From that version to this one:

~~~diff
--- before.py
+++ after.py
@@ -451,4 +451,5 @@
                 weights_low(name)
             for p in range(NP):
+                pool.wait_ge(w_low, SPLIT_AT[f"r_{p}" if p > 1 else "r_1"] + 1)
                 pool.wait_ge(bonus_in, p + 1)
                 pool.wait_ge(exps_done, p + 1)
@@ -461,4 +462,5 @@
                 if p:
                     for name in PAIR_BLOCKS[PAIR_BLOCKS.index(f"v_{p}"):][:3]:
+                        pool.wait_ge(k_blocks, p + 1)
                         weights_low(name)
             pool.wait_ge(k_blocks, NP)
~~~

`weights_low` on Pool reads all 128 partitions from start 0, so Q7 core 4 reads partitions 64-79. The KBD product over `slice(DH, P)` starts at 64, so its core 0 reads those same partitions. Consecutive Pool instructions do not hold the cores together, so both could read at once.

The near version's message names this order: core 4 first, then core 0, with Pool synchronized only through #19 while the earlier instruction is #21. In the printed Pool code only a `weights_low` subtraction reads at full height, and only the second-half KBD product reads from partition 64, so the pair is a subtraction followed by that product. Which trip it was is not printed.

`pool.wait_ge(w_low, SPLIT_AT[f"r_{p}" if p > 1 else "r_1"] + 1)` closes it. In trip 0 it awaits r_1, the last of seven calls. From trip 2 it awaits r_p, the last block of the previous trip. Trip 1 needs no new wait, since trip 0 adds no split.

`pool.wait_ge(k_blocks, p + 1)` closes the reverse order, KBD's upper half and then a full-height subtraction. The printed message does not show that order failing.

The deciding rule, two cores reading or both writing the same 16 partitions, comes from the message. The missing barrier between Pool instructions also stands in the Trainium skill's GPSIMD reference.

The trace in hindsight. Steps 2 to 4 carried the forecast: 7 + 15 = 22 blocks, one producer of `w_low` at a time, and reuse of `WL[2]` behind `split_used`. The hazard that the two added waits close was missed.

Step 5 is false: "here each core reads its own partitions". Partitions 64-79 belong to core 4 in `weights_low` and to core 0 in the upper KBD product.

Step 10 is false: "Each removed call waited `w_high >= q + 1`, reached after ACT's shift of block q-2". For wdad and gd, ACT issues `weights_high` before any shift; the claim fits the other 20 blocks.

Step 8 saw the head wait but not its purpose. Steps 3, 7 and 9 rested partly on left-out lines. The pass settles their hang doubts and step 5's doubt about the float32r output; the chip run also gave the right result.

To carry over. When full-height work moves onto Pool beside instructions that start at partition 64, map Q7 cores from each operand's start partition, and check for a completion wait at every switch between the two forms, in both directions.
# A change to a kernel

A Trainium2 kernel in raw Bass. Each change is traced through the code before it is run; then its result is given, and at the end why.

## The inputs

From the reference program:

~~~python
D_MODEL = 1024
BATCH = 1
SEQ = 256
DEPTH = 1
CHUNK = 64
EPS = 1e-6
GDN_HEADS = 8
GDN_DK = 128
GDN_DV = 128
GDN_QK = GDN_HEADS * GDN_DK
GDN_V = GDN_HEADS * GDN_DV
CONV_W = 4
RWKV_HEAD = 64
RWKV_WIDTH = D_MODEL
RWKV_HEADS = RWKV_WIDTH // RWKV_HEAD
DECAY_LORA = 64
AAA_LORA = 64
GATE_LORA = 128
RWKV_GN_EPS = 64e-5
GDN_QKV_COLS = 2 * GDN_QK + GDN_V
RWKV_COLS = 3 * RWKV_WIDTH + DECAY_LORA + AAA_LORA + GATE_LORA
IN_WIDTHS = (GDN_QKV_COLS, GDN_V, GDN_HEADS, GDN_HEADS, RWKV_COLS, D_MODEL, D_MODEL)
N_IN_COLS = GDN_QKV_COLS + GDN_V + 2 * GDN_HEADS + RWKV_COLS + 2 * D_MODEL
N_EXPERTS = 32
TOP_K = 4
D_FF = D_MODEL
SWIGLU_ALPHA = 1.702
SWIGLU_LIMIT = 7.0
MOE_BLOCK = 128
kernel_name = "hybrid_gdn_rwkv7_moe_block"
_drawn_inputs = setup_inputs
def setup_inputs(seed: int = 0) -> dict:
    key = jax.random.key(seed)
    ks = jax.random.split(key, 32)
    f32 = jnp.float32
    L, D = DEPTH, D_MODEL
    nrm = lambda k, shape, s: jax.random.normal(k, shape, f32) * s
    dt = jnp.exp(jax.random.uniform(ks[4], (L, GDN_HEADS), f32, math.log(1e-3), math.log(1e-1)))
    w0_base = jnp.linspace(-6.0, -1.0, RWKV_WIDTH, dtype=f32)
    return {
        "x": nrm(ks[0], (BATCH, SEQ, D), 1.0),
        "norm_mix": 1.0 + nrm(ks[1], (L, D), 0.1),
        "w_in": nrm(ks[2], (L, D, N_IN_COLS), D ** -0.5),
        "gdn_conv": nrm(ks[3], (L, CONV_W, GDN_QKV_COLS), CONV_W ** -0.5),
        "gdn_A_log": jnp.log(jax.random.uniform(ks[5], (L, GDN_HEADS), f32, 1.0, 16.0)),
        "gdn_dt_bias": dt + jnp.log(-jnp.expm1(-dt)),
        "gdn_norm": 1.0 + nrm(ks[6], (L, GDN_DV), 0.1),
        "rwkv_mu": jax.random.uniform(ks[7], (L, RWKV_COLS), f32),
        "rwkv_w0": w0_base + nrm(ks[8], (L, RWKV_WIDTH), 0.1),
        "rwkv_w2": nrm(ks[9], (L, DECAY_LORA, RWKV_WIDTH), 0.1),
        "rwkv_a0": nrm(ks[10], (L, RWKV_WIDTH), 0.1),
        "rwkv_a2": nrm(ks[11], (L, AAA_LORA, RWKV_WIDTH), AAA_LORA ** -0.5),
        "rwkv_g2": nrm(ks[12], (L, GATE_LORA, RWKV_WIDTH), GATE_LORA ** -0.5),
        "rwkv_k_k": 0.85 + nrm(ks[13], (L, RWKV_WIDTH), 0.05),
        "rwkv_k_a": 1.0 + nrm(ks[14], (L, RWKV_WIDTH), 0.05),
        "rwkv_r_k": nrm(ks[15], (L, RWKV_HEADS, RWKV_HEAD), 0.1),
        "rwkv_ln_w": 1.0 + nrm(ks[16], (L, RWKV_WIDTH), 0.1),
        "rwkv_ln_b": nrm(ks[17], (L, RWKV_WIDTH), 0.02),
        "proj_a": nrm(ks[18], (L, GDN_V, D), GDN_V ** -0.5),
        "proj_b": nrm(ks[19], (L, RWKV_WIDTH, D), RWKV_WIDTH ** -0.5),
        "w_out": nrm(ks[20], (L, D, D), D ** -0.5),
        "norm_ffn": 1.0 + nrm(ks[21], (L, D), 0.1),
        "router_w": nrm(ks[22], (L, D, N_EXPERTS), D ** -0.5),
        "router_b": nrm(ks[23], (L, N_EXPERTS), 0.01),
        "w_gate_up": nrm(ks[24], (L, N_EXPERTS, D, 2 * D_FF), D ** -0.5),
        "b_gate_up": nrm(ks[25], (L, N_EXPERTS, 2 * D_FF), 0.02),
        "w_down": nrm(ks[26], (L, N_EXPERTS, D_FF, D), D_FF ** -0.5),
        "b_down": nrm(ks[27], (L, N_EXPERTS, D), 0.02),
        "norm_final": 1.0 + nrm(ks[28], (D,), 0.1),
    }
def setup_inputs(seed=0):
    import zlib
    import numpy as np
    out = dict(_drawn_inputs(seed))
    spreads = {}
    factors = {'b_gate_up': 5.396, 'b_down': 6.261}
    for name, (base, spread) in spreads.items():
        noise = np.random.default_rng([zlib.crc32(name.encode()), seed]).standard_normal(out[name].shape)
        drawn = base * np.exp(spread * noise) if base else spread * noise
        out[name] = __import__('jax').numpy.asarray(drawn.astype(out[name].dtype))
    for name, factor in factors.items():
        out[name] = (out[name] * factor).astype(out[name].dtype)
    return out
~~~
···
• [WHAT IS EXPECTED]: An exact copy of the data is needed, running from its first line through the line that holds "for name in", and nothing beyond that.

• [EXERCISE ANSWER]:
From that version to this one:

~~~diff
--- before.py
+++ after.py
@@ -451,4 +451,5 @@
                 weights_low(name)
             for p in range(NP):
+                pool.wait_ge(w_low, SPLIT_AT[f"r_{p}" if p > 1 else "r_1"] + 1)
                 pool.wait_ge(bonus_in, p + 1)
                 pool.wait_ge(exps_done, p + 1)
@@ -461,4 +462,5 @@
                 if p:
                     for name in PAIR_BLOCKS[PAIR_BLOCKS.index(f"v_{p}"):][:3]:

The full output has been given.